• **What to produce**:
In the entries that follow, the first line to write out is the one containing "s2, s1 and s0.", and the last is the one containing "3. Allocation. PAIRS". Reproduce that stretch exactly, with nothing before or after it.

=== Dataset records ===

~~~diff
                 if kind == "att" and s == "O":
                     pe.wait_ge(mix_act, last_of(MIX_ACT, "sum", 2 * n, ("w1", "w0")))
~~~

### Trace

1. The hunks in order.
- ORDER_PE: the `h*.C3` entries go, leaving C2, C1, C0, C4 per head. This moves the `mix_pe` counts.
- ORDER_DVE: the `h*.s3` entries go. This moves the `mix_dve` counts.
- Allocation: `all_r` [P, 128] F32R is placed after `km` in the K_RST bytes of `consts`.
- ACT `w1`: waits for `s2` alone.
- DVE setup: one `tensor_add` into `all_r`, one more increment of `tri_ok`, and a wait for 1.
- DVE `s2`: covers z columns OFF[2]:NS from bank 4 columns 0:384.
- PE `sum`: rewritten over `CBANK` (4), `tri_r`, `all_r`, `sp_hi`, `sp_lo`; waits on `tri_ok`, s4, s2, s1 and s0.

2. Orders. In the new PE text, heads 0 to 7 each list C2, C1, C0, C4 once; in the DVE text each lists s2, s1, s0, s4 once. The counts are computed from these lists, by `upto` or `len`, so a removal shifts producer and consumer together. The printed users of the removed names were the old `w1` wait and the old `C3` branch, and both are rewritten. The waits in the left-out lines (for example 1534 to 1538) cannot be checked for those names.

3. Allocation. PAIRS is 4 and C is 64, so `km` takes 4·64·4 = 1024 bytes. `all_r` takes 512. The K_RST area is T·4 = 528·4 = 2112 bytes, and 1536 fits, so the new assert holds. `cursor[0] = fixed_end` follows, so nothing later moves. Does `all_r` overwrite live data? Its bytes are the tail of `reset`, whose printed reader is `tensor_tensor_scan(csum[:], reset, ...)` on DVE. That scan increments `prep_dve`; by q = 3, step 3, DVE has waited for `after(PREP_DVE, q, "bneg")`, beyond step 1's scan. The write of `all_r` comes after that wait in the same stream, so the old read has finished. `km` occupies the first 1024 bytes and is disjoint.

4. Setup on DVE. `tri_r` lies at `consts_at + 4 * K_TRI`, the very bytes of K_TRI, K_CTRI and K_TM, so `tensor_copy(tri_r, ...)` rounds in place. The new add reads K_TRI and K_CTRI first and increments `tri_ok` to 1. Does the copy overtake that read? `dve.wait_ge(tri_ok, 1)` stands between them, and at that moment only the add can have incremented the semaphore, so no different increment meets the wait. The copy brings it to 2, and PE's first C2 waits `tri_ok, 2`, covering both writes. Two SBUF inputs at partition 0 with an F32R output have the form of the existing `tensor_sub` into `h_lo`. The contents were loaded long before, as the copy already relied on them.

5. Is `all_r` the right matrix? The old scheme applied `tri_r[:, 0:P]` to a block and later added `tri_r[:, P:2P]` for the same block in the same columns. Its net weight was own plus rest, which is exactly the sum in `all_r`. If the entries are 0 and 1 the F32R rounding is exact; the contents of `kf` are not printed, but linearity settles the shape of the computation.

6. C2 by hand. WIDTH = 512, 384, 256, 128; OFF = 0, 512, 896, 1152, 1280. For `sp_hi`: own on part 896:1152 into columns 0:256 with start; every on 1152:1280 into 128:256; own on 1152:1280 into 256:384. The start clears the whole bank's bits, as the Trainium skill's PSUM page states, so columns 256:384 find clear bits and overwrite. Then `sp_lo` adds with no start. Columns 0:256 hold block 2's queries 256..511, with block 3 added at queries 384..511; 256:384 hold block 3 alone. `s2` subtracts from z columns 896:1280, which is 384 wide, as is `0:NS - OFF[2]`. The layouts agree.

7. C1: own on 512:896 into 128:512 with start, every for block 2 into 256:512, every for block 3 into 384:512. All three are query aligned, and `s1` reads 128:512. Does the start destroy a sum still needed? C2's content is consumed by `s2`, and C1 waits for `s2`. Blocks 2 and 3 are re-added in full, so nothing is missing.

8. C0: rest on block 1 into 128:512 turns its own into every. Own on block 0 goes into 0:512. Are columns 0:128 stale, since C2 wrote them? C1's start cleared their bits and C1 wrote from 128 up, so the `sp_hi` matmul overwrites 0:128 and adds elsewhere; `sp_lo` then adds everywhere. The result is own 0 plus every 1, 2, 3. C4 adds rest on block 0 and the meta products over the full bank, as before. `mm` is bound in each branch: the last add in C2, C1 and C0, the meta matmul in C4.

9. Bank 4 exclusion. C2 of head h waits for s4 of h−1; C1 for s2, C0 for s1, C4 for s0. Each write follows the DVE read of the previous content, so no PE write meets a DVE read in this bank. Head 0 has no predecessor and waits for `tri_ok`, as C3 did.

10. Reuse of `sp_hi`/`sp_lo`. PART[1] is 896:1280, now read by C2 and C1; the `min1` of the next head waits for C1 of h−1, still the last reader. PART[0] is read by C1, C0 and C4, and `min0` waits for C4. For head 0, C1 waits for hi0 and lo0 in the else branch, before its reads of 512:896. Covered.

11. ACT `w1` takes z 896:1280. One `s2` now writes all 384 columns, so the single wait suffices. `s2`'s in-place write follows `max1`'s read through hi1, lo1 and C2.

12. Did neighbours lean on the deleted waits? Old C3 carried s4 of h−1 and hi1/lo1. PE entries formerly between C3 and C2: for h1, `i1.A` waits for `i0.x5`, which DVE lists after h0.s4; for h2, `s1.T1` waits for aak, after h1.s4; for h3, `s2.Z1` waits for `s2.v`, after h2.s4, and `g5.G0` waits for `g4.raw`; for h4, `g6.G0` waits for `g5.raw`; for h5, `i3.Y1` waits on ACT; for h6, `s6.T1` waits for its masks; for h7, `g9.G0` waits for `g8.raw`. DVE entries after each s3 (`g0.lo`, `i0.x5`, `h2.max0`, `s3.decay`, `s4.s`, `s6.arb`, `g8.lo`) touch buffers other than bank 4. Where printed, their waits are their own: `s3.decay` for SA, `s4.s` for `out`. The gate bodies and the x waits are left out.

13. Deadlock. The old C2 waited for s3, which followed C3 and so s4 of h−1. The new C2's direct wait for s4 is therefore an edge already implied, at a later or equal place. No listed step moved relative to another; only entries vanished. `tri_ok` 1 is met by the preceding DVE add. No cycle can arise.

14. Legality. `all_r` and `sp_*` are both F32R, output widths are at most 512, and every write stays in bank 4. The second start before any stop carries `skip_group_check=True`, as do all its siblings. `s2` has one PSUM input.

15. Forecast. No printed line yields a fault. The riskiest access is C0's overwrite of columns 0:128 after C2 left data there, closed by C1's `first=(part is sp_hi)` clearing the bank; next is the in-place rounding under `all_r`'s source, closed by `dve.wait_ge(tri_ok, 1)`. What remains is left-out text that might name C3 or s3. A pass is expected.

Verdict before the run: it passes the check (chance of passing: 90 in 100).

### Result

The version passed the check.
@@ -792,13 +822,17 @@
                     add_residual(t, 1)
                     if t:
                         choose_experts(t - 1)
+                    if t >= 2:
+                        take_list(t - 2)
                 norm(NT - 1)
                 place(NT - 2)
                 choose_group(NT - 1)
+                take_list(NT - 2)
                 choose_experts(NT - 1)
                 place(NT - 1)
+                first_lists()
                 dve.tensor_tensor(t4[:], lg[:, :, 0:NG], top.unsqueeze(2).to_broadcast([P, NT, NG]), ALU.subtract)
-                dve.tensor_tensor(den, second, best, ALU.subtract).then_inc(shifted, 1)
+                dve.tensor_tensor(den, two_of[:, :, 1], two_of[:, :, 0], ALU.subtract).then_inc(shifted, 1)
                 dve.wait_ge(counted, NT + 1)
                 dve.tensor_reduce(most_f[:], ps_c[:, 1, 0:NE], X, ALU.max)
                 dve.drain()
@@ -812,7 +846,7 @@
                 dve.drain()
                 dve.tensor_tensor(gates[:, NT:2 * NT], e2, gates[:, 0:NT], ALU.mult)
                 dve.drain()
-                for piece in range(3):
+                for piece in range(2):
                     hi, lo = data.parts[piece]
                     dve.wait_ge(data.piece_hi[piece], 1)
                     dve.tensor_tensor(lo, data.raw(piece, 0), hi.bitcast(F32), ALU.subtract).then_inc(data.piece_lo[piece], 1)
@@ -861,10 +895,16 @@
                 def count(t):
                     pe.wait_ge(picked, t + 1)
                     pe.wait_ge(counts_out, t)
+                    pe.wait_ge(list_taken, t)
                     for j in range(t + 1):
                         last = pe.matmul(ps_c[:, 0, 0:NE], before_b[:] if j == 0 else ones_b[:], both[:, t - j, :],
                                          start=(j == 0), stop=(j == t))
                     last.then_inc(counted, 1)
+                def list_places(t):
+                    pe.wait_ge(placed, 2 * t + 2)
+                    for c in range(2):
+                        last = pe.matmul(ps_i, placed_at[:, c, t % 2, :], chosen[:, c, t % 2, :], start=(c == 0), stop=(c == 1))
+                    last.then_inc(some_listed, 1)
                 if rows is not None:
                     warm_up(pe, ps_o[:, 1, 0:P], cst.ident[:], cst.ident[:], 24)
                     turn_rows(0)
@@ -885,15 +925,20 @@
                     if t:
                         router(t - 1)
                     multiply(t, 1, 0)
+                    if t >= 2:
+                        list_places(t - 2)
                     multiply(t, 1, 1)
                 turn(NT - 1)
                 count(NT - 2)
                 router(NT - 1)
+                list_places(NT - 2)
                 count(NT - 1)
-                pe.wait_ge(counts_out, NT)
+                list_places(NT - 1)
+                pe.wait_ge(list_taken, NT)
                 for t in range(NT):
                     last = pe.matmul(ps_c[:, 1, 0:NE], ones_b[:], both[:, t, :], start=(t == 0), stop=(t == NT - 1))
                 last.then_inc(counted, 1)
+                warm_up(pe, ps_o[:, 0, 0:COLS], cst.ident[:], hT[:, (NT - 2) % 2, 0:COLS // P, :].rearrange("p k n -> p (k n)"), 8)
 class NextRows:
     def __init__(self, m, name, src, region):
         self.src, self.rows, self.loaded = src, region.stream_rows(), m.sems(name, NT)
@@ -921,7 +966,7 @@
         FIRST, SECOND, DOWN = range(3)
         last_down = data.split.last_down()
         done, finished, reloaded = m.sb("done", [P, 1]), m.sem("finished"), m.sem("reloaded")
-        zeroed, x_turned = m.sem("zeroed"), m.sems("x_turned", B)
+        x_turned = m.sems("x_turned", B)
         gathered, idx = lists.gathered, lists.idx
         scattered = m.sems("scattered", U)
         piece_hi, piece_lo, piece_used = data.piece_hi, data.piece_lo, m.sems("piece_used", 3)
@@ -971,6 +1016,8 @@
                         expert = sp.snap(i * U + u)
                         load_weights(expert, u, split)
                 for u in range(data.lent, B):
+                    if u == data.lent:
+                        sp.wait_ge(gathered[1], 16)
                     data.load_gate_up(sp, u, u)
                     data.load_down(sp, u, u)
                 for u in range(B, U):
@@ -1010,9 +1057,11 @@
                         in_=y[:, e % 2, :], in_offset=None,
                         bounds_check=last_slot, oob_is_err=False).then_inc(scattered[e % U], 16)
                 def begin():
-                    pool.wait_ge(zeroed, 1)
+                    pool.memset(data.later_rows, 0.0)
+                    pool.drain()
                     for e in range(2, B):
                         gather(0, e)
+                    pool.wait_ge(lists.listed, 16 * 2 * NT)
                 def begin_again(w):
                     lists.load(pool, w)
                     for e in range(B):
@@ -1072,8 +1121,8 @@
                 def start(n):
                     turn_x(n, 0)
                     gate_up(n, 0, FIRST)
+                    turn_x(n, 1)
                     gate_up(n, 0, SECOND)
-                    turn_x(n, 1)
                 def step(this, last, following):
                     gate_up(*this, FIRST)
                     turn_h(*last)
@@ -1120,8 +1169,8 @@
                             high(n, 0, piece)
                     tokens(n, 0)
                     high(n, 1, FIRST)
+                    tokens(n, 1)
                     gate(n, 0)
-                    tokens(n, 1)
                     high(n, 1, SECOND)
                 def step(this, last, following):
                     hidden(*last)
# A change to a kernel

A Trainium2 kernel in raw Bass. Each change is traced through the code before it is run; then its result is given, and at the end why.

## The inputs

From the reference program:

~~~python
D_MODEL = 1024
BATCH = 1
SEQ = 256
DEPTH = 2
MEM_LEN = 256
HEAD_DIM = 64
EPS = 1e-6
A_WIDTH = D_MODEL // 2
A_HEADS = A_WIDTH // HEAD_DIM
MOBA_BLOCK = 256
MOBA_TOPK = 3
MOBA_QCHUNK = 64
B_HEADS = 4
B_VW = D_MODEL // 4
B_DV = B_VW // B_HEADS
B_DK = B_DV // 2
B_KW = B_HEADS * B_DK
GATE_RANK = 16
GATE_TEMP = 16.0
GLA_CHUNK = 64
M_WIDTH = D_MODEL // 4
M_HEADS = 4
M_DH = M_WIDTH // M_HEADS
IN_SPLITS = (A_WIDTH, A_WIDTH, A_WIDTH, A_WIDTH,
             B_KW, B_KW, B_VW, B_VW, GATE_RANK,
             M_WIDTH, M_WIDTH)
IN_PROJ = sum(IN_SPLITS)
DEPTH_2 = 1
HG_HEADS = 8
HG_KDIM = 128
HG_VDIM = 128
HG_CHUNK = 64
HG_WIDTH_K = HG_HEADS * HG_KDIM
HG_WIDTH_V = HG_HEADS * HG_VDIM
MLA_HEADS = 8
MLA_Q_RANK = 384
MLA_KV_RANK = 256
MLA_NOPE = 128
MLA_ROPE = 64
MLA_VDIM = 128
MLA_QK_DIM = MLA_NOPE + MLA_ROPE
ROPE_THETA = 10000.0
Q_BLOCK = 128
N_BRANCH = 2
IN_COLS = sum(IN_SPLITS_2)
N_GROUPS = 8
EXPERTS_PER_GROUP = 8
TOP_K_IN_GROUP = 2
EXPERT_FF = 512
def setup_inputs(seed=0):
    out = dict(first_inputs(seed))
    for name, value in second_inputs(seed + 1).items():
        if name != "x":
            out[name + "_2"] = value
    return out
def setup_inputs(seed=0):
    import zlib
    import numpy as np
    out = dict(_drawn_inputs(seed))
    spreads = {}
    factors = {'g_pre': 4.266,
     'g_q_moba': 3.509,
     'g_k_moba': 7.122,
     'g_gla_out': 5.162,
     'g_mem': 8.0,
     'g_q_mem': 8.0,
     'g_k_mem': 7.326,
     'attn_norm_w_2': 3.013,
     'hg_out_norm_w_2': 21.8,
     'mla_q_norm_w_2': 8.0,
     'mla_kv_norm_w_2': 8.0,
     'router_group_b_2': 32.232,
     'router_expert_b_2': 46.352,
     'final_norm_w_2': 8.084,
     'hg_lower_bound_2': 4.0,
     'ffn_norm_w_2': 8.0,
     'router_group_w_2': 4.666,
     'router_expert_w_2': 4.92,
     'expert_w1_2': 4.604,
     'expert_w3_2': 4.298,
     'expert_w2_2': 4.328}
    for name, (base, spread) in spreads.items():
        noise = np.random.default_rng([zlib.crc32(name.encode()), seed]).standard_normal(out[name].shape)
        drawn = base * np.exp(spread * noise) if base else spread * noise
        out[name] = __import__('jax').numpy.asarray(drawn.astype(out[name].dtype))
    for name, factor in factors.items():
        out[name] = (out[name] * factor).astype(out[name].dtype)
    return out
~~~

===

• **Answer for the task**:
- PE `sum`: rewritten over `CBANK` (4), `tri_r`, `all_r`, `sp_hi`, `sp_lo`; waits on `tri_ok`, s4, s2, s1 and s0.

2. Orders. In the new PE text, heads 0 to 7 each list C2, C1, C0, C4 once; in the DVE text each lists s2, s1, s0, s4 once. The counts are computed from these lists, by `upto` or `len`, so a removal shifts producer and consumer together. The printed users of the removed names were the old `w1` wait and the old `C3` branch, and both are rewritten. The waits in the left-out lines (for example 1534 to 1538) cannot be checked for those names.

3. Allocation. PAIRS is 4 and C is 64, so `km` takes 4·64·4 = 1024 bytes. `all_r` takes 512. The K_RST area is T·4 = 528·4 = 2112 bytes, and 1536 fits, so the new assert holds. `cursor[0] = fixed_end` follows, so nothing later moves. Does `all_r` overwrite live data? Its bytes are the tail of `reset`, whose printed reader is `tensor_tensor_scan(csum[:], reset, ...)` on DVE. That scan increments `prep_dve`; by q = 3, step 3, DVE has waited for `after(PREP_DVE, q, "bneg")`, beyond step 1's scan. The write of `all_r` comes after that wait in the same stream, so the old read has finished. `km` occupies the first 1024 bytes and is disjoint.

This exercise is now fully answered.